What the exercise asks | Keep to one stretch of the data below, the lines from the one with "GATE_CAP = 15.0" up to and including the one with "WINDOW = 512", and return that stretch exactly.

Material supplied |

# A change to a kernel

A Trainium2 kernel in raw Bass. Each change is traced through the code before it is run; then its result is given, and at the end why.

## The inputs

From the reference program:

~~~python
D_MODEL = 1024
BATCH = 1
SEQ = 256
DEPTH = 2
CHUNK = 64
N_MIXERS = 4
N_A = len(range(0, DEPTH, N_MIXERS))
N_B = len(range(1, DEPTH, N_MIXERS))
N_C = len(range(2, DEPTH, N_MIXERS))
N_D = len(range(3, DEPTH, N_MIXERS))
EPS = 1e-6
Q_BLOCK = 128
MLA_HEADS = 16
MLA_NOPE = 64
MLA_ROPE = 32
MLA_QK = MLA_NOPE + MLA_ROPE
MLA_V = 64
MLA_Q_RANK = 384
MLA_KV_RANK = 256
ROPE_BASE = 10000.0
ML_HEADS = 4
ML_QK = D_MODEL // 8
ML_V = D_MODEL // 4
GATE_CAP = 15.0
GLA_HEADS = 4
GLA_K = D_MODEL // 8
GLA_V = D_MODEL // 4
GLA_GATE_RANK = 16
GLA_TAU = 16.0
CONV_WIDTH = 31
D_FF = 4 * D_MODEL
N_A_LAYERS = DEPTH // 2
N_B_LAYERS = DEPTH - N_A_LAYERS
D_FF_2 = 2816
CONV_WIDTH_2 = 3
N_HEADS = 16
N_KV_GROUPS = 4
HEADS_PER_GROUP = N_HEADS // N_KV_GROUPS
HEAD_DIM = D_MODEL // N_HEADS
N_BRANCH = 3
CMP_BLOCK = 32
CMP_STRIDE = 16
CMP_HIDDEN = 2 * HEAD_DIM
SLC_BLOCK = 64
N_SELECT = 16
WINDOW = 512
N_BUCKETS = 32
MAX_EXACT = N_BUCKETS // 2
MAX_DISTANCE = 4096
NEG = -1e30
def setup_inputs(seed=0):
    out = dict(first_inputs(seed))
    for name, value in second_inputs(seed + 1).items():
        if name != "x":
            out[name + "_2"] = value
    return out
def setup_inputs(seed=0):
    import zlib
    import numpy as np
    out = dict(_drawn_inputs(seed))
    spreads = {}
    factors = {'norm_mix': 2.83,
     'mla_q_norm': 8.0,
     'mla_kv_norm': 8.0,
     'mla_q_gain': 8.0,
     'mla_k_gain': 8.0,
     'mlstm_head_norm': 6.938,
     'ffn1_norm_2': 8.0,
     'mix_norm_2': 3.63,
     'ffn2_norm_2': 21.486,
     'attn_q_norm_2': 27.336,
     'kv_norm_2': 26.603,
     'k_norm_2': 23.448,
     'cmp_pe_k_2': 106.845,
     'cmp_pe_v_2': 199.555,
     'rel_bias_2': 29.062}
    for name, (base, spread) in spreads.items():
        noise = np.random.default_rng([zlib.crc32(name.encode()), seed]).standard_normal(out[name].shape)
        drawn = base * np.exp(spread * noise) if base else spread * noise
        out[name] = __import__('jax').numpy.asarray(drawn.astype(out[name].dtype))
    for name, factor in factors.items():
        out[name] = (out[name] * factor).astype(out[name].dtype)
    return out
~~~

Solution |
GATE_CAP = 15.0
GLA_HEADS = 4
GLA_K = D_MODEL // 8
GLA_V = D_MODEL // 4
GLA_GATE_RANK = 16
GLA_TAU = 16.0
CONV_WIDTH = 31
D_FF = 4 * D_MODEL
N_A_LAYERS = DEPTH // 2
N_B_LAYERS = DEPTH - N_A_LAYERS
D_FF_2 = 2816
CONV_WIDTH_2 = 3
N_HEADS = 16
N_KV_GROUPS = 4
HEADS_PER_GROUP = N_HEADS // N_KV_GROUPS
HEAD_DIM = D_MODEL // N_HEADS
N_BRANCH = 3
CMP_BLOCK = 32
CMP_STRIDE = 16
CMP_HIDDEN = 2 * HEAD_DIM
SLC_BLOCK = 64
N_SELECT = 16
WINDOW = 512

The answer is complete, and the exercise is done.